Start of DATA FOR THIS TASK
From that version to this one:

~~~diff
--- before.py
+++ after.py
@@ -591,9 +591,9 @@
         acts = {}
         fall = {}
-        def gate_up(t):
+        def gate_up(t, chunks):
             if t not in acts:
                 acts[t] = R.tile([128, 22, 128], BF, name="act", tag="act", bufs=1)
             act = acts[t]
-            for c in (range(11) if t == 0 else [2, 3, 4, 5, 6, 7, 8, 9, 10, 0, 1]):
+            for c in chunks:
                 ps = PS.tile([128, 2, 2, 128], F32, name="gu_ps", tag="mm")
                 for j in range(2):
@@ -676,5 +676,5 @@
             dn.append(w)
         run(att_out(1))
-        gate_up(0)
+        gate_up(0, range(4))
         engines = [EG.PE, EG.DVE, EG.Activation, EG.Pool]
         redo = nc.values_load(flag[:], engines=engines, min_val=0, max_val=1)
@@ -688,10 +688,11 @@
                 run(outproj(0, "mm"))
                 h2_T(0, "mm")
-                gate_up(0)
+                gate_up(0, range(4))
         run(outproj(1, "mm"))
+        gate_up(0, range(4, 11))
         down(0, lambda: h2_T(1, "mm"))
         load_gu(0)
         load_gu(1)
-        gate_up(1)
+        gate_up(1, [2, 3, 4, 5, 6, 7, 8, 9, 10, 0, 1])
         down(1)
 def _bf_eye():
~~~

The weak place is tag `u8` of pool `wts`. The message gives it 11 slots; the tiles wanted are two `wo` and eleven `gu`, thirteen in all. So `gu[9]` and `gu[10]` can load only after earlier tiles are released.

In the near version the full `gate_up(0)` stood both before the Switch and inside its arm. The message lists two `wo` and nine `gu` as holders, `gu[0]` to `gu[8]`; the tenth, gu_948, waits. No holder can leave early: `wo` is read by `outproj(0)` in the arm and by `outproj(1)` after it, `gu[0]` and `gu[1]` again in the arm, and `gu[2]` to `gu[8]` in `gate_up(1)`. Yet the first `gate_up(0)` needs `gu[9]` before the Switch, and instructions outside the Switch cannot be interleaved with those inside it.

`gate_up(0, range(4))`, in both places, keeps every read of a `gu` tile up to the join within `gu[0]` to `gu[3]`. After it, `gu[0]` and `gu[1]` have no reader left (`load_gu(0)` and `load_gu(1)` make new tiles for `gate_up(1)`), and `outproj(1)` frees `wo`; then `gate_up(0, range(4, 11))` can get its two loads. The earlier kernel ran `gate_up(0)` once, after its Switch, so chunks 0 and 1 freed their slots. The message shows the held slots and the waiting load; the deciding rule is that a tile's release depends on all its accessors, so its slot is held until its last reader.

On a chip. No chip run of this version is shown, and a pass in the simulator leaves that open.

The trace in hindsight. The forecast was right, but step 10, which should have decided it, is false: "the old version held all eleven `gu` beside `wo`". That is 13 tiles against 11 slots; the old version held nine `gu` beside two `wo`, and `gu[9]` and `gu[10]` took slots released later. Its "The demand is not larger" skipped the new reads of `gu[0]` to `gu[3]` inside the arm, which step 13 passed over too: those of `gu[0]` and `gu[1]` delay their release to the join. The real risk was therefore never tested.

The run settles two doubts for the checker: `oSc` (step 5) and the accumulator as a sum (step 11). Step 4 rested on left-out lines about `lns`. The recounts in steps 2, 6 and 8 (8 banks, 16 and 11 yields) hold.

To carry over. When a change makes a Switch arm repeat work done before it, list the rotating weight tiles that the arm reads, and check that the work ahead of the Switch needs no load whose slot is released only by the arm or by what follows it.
End of DATA FOR THIS TASK
Start of DATA FOR THIS TASK
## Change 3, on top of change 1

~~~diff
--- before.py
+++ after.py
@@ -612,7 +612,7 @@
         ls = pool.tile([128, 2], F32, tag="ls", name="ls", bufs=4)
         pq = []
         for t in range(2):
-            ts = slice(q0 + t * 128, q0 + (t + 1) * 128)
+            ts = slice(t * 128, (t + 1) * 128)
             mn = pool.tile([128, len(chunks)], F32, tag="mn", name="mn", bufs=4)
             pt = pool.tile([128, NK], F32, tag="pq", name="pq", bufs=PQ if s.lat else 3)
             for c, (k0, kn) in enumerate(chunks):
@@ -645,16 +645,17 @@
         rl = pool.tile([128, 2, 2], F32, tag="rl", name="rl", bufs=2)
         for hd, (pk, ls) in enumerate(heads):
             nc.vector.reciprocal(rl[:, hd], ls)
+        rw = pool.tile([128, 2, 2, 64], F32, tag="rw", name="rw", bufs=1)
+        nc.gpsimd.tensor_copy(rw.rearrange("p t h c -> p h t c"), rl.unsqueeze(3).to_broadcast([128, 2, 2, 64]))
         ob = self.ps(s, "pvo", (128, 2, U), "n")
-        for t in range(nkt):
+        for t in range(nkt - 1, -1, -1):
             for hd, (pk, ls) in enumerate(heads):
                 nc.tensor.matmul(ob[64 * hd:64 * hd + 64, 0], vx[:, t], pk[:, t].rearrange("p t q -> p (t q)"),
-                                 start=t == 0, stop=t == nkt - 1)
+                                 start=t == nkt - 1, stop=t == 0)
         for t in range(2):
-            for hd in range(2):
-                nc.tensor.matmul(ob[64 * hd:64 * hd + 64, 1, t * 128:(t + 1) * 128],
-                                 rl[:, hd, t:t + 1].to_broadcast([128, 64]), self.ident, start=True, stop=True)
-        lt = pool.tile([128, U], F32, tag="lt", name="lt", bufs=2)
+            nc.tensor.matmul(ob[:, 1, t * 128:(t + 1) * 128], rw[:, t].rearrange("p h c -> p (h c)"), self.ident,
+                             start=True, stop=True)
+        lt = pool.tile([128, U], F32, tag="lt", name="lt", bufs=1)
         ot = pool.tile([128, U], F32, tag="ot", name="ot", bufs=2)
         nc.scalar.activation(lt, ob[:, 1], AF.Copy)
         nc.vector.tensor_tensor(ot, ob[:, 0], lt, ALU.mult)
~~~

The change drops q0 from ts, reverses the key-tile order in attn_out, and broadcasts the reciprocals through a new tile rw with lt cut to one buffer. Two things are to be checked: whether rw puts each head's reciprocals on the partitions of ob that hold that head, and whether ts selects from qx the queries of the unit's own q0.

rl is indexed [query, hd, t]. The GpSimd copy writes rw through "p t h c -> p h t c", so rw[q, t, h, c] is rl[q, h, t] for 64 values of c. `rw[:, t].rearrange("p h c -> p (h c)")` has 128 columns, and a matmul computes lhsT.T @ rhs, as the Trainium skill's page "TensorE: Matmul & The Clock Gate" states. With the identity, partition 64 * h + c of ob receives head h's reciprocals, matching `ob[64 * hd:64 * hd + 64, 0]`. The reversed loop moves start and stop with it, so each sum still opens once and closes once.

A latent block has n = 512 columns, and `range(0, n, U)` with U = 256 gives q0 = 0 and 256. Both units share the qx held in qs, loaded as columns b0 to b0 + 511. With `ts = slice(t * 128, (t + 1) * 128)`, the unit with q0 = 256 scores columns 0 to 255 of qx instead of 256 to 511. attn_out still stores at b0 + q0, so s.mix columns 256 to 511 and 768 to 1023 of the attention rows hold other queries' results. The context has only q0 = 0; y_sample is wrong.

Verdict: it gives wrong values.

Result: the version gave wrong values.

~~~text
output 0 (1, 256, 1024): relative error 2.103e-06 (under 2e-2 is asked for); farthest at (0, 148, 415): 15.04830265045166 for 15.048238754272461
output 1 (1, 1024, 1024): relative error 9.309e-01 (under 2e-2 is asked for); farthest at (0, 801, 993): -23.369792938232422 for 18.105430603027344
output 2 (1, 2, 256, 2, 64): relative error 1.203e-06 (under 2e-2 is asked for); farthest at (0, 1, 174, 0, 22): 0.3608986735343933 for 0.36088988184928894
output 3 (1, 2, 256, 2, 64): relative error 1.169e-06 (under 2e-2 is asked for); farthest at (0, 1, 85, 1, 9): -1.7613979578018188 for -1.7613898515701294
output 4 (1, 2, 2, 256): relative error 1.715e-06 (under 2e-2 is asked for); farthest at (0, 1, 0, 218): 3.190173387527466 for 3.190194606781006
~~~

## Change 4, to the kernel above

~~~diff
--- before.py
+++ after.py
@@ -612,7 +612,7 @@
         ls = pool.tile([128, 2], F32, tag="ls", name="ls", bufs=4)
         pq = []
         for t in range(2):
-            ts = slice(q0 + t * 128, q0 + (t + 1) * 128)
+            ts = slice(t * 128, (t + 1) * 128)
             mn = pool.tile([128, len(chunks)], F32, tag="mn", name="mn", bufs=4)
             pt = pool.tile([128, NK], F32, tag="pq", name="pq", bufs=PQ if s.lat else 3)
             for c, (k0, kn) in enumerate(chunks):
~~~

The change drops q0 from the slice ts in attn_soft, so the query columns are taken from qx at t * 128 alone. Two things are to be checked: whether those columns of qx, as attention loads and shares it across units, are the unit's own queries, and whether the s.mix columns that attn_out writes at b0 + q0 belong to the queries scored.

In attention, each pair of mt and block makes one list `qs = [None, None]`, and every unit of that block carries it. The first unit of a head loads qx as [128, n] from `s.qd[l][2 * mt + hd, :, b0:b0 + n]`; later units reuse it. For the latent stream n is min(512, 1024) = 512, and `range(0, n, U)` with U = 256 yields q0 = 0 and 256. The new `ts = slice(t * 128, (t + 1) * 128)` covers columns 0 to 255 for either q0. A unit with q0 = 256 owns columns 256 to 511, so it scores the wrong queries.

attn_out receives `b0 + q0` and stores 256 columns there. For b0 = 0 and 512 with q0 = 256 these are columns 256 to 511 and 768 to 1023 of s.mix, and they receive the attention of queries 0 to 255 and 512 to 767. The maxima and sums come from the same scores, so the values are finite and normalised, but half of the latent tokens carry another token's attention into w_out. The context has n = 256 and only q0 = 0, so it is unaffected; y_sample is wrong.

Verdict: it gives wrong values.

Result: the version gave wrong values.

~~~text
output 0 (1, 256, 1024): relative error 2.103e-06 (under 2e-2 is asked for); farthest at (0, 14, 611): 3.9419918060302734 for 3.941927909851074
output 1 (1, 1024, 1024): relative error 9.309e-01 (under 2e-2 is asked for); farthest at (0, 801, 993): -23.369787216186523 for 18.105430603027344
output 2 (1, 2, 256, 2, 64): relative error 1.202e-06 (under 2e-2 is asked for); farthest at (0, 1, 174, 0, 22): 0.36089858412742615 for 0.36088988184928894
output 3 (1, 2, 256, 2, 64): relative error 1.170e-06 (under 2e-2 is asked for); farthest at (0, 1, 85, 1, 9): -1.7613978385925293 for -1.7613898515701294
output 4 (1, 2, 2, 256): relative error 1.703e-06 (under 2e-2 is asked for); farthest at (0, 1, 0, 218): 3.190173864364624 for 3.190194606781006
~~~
End of DATA FOR THIS TASK
> WHAT YOU SHOULD DO
When you reach the line containing "In attention, each" in the data above, start copying exactly, and stop after the line containing "unaffected; y_sample is wrong.".

> ANSWER BELOW
In attention, each pair of mt and block makes one list `qs = [None, None]`, and every unit of that block carries it. The first unit of a head loads qx as [128, n] from `s.qd[l][2 * mt + hd, :, b0:b0 + n]`; later units reuse it. For the latent stream n is min(512, 1024) = 512, and `range(0, n, U)` with U = 256 yields q0 = 0 and 256. The new `ts = slice(t * 128, (t + 1) * 128)` covers columns 0 to 255 for either q0. A unit with q0 = 256 owns columns 256 to 511, so it scores the wrong queries.

attn_out receives `b0 + q0` and stores 256 columns there. For b0 = 0 and 512 with q0 = 256 these are columns 256 to 511 and 768 to 1023 of s.mix, and they receive the attention of queries 0 to 255 and 512 to 767. The maxima and sums come from the same scores, so the values are finite and normalised, but half of the latent tokens carry another token's attention into w_out. The context has n = 256 and only q0 = 0, so it is unaffected; y_sample is wrong.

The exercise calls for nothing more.